START Records supplied

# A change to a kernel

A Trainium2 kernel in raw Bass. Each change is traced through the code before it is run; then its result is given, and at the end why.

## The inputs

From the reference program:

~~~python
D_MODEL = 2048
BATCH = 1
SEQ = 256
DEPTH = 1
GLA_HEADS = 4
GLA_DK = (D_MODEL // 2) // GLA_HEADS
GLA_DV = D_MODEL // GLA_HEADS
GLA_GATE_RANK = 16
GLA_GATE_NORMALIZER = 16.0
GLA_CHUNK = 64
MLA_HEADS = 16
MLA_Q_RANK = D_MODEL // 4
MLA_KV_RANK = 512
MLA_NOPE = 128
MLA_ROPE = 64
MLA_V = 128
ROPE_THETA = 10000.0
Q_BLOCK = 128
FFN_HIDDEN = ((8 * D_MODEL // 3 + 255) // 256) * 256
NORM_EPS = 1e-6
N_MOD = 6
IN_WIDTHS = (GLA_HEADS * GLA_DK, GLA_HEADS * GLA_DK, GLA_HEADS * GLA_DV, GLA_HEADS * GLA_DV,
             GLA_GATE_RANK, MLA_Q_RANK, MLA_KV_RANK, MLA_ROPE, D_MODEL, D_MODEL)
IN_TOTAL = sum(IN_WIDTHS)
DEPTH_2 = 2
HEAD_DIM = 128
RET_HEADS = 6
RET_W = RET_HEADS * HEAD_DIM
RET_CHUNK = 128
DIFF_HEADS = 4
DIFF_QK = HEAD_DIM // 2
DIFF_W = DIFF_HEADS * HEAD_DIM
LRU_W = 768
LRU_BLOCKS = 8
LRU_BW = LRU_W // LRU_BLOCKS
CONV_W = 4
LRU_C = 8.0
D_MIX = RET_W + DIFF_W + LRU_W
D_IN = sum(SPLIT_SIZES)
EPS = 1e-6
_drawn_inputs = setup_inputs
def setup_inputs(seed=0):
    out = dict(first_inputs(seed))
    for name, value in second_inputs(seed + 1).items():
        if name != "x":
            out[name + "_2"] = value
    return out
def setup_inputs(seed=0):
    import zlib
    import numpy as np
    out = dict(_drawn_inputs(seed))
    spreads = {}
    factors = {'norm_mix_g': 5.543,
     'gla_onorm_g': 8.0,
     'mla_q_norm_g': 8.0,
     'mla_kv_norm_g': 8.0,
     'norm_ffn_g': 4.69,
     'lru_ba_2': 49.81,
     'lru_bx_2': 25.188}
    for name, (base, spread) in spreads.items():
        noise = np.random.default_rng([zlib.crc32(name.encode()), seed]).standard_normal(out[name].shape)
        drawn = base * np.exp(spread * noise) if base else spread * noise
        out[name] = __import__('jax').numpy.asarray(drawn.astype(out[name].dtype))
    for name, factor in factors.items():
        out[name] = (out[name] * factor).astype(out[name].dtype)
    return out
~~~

END Records supplied

**Work instruction:**
Retype each of the preceding records exactly as printed.

**Output of the task:**
# A change to a kernel

A Trainium2 kernel in raw Bass. Each change is traced through the code before it is run; then its result is given, and at the end why.

## The inputs

From the reference program:

~~~python
D_MODEL = 2048
BATCH = 1
SEQ = 256
DEPTH = 1
GLA_HEADS = 4
GLA_DK = (D_MODEL // 2) // GLA_HEADS
GLA_DV = D_MODEL // GLA_HEADS
GLA_GATE_RANK = 16
GLA_GATE_NORMALIZER = 16.0
GLA_CHUNK = 64
MLA_HEADS = 16
MLA_Q_RANK = D_MODEL // 4
MLA_KV_RANK = 512
MLA_NOPE = 128
MLA_ROPE = 64
MLA_V = 128
ROPE_THETA = 10000.0
Q_BLOCK = 128
FFN_HIDDEN = ((8 * D_MODEL // 3 + 255) // 256) * 256
NORM_EPS = 1e-6
N_MOD = 6
IN_WIDTHS = (GLA_HEADS * GLA_DK, GLA_HEADS * GLA_DK, GLA_HEADS * GLA_DV, GLA_HEADS * GLA_DV,
             GLA_GATE_RANK, MLA_Q_RANK, MLA_KV_RANK, MLA_ROPE, D_MODEL, D_MODEL)
IN_TOTAL = sum(IN_WIDTHS)
DEPTH_2 = 2
HEAD_DIM = 128
RET_HEADS = 6
RET_W = RET_HEADS * HEAD_DIM
RET_CHUNK = 128
DIFF_HEADS = 4
DIFF_QK = HEAD_DIM // 2
DIFF_W = DIFF_HEADS * HEAD_DIM
LRU_W = 768
LRU_BLOCKS = 8
LRU_BW = LRU_W // LRU_BLOCKS
CONV_W = 4
LRU_C = 8.0
D_MIX = RET_W + DIFF_W + LRU_W
D_IN = sum(SPLIT_SIZES)
EPS = 1e-6
_drawn_inputs = setup_inputs
def setup_inputs(seed=0):
    out = dict(first_inputs(seed))
    for name, value in second_inputs(seed + 1).items():
        if name != "x":
            out[name + "_2"] = value
    return out
def setup_inputs(seed=0):
    import zlib
    import numpy as np
    out = dict(_drawn_inputs(seed))
    spreads = {}
    factors = {'norm_mix_g': 5.543,
     'gla_onorm_g': 8.0,
     'mla_q_norm_g': 8.0,
     'mla_kv_norm_g': 8.0,
     'norm_ffn_g': 4.69,
     'lru_ba_2': 49.81,
     'lru_bx_2': 25.188}
    for name, (base, spread) in spreads.items():
        noise = np.random.default_rng([zlib.crc32(name.encode()), seed]).standard_normal(out[name].shape)
        drawn = base * np.exp(spread * noise) if base else spread * noise
        out[name] = __import__('jax').numpy.asarray(drawn.astype(out[name].dtype))
    for name, factor in factors.items():
        out[name] = (out[name] * factor).astype(out[name].dtype)
    return out
~~~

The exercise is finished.